__ACTIVITY__
Repeat only the stretch of lines below that runs from the line with "products are gathered." through the line with "4. Weight rings", unaltered.

▽

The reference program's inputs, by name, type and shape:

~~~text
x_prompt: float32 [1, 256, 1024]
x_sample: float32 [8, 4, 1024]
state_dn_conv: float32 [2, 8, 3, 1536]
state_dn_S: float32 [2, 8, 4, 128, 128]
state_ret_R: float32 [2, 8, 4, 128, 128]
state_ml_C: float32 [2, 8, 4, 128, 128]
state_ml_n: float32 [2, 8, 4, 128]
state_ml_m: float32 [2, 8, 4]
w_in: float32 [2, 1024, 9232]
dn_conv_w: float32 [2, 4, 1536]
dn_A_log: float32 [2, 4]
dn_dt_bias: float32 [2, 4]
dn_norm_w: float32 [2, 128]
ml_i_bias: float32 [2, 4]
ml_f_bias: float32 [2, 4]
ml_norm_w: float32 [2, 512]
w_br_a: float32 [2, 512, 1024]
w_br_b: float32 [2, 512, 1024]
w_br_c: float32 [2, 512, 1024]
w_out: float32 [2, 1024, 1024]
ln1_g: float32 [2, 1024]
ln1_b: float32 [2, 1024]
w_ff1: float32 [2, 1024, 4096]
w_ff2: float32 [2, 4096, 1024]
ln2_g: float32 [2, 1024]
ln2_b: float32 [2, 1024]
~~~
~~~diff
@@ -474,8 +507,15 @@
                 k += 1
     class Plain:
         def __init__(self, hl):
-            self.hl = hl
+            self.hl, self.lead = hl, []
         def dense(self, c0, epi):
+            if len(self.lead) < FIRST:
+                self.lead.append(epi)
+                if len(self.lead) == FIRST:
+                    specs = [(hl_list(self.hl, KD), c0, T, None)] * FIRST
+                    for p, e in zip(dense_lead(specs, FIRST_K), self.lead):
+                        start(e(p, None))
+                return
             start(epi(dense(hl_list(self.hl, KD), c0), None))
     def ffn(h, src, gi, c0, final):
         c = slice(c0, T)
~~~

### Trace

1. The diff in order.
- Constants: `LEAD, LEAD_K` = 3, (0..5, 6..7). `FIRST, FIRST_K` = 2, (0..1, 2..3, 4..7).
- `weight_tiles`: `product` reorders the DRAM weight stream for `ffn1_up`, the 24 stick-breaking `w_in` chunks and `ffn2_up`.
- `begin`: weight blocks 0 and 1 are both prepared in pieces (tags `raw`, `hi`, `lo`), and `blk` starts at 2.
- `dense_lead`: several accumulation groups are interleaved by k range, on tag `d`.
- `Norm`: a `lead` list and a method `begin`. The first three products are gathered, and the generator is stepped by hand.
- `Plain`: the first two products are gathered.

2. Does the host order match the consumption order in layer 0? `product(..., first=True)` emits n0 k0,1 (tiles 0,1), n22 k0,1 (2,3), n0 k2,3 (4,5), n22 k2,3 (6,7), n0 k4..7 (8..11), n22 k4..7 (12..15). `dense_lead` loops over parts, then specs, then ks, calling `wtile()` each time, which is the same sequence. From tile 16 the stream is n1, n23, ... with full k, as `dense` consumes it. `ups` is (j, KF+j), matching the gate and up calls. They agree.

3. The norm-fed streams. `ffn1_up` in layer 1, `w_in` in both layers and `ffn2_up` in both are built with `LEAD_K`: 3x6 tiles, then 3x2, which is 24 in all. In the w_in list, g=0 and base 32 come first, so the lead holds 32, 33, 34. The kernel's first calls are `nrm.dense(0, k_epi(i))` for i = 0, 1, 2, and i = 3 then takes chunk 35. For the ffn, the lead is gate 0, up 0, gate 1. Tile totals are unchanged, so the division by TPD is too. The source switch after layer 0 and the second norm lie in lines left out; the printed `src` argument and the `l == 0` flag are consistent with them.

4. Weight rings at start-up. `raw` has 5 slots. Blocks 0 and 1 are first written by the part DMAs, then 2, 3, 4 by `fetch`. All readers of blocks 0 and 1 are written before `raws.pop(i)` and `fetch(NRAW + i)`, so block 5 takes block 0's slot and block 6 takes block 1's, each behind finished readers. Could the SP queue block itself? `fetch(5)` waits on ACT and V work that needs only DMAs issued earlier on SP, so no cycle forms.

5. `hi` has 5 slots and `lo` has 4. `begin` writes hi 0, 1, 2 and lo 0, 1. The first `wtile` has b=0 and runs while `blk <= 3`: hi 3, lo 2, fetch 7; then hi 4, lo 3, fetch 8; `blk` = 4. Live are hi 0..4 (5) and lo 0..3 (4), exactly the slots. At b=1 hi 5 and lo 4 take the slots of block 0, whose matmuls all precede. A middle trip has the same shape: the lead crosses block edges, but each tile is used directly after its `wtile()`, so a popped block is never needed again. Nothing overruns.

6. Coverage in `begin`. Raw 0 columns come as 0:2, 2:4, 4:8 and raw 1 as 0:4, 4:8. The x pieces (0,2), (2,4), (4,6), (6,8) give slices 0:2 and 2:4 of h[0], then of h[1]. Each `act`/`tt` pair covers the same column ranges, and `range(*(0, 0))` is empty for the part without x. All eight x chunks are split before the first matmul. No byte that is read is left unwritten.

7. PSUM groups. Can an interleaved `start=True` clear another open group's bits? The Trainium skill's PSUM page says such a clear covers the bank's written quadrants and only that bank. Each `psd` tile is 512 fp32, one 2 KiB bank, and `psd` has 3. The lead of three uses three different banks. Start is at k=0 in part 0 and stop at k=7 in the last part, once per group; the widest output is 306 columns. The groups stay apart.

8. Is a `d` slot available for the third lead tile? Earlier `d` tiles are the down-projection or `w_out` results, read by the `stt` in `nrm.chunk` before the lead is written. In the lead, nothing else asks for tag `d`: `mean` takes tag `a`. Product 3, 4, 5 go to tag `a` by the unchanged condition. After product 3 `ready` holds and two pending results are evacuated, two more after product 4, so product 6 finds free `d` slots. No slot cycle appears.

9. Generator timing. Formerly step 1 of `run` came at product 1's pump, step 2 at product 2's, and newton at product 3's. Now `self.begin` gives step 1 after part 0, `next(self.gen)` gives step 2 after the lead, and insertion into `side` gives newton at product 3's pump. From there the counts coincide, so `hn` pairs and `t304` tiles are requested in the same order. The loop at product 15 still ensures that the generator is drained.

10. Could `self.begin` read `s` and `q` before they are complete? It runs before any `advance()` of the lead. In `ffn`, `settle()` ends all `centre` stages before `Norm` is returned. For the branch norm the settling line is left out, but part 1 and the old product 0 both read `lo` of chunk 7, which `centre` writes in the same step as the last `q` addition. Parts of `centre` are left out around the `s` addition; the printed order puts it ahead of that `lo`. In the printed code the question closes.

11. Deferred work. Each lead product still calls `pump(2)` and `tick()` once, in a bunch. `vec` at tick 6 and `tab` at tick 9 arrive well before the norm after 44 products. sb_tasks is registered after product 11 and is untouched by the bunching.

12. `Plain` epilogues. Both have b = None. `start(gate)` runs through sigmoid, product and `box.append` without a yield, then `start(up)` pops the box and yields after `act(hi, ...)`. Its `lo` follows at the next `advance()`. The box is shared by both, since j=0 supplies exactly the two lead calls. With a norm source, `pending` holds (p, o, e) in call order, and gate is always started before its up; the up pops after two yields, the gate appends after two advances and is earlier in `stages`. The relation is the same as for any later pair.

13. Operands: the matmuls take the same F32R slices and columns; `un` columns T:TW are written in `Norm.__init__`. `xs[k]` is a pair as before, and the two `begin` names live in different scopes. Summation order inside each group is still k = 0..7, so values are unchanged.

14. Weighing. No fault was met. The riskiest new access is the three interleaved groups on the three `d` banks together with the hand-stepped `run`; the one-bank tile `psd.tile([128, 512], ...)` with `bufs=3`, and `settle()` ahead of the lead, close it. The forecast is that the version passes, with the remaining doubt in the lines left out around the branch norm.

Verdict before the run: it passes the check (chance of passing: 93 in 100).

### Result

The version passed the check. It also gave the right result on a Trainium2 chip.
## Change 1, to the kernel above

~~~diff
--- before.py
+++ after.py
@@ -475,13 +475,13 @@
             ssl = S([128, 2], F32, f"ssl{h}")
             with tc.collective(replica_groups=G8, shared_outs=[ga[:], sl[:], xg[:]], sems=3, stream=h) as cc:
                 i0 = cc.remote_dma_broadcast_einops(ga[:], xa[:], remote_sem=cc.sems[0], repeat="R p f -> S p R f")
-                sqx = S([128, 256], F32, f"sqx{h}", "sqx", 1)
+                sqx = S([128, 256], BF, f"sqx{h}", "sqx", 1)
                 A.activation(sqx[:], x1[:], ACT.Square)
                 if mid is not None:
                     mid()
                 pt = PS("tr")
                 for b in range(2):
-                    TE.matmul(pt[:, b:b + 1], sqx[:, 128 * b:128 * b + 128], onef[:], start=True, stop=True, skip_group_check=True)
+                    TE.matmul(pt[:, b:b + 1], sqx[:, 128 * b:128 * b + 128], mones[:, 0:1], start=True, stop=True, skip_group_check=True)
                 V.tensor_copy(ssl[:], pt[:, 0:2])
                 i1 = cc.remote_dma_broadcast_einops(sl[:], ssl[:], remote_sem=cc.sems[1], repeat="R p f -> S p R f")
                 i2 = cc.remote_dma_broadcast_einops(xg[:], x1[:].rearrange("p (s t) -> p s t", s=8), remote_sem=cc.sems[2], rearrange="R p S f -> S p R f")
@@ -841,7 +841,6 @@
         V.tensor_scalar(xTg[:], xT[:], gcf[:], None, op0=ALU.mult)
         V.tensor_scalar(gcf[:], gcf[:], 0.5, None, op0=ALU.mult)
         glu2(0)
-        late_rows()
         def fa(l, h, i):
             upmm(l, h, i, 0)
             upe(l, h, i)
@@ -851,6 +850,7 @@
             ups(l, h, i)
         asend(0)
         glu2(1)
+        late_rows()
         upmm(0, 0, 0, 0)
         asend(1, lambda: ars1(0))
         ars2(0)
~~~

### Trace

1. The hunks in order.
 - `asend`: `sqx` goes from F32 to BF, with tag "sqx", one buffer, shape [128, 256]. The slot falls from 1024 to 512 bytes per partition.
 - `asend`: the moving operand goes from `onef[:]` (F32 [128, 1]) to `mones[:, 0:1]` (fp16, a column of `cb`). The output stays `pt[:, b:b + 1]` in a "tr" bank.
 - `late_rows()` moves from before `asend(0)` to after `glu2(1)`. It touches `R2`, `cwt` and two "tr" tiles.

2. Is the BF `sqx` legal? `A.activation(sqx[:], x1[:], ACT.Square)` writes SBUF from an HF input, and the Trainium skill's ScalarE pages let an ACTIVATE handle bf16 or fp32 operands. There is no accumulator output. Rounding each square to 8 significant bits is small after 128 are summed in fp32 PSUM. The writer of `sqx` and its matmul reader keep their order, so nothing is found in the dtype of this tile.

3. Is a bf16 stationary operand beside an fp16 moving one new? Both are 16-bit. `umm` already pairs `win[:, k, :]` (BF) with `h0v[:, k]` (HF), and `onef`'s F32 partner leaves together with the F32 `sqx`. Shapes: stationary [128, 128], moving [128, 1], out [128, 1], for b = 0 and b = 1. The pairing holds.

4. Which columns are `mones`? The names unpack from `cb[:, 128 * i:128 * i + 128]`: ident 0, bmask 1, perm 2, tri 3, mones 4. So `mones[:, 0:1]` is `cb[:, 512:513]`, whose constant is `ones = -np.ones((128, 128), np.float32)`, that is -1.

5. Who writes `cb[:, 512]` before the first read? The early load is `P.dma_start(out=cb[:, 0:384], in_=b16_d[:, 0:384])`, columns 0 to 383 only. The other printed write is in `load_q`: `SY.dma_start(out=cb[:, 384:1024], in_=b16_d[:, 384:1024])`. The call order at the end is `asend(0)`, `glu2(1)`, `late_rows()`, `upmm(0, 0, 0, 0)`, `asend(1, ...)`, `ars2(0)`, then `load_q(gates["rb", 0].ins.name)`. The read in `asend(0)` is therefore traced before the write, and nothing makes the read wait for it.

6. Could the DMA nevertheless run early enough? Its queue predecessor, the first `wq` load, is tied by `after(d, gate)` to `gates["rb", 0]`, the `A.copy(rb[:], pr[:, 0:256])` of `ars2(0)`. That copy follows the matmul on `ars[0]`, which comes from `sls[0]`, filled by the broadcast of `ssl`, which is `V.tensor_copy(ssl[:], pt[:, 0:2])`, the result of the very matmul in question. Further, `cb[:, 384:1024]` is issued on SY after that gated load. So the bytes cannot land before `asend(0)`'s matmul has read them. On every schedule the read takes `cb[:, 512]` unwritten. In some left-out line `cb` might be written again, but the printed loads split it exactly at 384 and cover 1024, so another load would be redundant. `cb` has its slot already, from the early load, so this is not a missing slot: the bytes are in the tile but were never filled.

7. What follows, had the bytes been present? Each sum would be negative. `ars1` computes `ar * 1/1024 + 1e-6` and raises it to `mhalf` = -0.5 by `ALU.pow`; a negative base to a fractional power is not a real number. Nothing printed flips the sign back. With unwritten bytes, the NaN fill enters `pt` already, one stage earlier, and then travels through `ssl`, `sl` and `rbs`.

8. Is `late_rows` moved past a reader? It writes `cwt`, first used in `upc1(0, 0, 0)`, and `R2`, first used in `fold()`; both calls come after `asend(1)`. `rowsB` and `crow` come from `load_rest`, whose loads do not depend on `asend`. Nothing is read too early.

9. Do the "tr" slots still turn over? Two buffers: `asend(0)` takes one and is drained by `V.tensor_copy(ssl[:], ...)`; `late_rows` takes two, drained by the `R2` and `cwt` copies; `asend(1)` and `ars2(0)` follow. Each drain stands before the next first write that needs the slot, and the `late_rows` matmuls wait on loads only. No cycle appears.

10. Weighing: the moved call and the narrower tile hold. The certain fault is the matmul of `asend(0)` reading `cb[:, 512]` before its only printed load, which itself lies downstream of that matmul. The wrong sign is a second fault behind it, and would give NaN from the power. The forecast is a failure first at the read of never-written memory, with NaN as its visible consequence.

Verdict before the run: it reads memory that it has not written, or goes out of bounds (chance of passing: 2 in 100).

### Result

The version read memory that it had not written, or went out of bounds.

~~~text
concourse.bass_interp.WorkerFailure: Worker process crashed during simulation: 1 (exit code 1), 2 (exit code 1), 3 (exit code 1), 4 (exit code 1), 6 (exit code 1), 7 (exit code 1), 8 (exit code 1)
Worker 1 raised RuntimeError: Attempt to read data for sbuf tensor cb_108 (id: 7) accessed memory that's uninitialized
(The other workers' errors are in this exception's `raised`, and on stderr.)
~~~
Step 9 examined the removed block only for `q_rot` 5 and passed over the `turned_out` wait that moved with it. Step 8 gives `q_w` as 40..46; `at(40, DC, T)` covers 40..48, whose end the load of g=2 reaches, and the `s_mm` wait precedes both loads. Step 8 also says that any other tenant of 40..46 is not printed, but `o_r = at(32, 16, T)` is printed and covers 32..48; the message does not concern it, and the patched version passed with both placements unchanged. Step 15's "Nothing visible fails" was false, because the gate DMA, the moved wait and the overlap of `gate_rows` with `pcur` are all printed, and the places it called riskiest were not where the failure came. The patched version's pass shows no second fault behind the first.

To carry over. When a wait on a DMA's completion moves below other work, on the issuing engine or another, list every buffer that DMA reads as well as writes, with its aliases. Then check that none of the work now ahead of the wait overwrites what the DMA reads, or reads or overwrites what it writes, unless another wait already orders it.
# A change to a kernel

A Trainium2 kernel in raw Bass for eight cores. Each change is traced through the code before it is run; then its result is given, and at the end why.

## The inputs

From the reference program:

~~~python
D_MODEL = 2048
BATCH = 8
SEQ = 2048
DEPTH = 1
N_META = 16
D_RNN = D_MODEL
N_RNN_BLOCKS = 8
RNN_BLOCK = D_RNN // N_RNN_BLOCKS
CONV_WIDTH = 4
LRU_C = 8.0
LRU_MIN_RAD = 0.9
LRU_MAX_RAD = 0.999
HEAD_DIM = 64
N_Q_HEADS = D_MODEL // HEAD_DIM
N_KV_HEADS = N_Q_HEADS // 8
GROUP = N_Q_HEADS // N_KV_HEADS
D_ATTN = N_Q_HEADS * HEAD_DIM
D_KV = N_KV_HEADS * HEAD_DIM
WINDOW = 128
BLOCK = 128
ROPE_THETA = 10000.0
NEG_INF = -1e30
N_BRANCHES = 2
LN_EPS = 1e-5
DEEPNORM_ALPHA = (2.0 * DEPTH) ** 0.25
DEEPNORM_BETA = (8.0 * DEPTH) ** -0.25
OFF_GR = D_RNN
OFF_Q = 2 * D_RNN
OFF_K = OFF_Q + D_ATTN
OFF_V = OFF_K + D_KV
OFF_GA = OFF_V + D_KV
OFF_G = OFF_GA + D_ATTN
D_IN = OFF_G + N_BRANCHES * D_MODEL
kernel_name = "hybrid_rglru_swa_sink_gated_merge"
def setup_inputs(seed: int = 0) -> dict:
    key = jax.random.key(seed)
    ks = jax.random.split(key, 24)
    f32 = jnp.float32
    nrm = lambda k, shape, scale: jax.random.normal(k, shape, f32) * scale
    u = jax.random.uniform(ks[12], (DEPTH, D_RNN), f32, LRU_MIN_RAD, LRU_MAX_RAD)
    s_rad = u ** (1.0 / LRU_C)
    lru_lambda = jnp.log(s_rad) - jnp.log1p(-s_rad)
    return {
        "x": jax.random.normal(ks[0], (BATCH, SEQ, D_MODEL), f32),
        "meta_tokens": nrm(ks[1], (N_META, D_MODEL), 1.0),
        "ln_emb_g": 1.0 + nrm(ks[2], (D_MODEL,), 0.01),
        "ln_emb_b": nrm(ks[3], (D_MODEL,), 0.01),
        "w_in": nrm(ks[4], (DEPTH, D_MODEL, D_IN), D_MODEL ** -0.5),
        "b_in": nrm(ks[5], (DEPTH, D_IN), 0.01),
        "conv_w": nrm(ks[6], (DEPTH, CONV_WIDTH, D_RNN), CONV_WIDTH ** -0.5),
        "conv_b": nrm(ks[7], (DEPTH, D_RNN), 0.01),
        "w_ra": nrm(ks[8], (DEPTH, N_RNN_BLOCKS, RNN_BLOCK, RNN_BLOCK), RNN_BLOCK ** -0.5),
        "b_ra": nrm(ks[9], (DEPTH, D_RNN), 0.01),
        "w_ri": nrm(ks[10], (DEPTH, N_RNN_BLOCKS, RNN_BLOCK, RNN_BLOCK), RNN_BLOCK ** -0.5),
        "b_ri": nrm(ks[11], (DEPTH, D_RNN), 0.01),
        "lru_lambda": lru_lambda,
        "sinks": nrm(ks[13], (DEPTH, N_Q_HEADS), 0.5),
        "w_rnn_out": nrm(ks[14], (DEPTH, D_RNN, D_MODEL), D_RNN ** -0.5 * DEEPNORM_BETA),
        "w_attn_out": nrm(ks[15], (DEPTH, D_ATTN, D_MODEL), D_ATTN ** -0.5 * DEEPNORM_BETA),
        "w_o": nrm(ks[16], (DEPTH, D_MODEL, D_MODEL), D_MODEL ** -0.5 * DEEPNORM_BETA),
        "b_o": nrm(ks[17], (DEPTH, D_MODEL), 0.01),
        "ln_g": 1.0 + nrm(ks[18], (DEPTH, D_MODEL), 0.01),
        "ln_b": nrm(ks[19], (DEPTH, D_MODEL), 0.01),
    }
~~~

△

__RESPONSE__
- `Plain`: the first two products are gathered.

2. Does the host order match the consumption order in layer 0? `product(..., first=True)` emits n0 k0,1 (tiles 0,1), n22 k0,1 (2,3), n0 k2,3 (4,5), n22 k2,3 (6,7), n0 k4..7 (8..11), n22 k4..7 (12..15). `dense_lead` loops over parts, then specs, then ks, calling `wtile()` each time, which is the same sequence. From tile 16 the stream is n1, n23, ... with full k, as `dense` consumes it. `ups` is (j, KF+j), matching the gate and up calls. They agree.

3. The norm-fed streams. `ffn1_up` in layer 1, `w_in` in both layers and `ffn2_up` in both are built with `LEAD_K`: 3x6 tiles, then 3x2, which is 24 in all. In the w_in list, g=0 and base 32 come first, so the lead holds 32, 33, 34. The kernel's first calls are `nrm.dense(0, k_epi(i))` for i = 0, 1, 2, and i = 3 then takes chunk 35. For the ffn, the lead is gate 0, up 0, gate 1. Tile totals are unchanged, so the division by TPD is too. The source switch after layer 0 and the second norm lie in lines left out; the printed `src` argument and the `l == 0` flag are consistent with them.

4. Weight rings at start-up. `raw` has 5 slots. Blocks 0 and 1 are first written by the part DMAs, then 2, 3, 4 by `fetch`. All readers of blocks 0 and 1 are written before `raws.pop(i)` and `fetch(NRAW + i)`, so block 5 takes block 0's slot and block 6 takes block 1's, each behind finished readers. Could the SP queue block itself? `fetch(5)` waits on ACT and V work that needs only DMAs issued earlier on SP, so no cycle forms.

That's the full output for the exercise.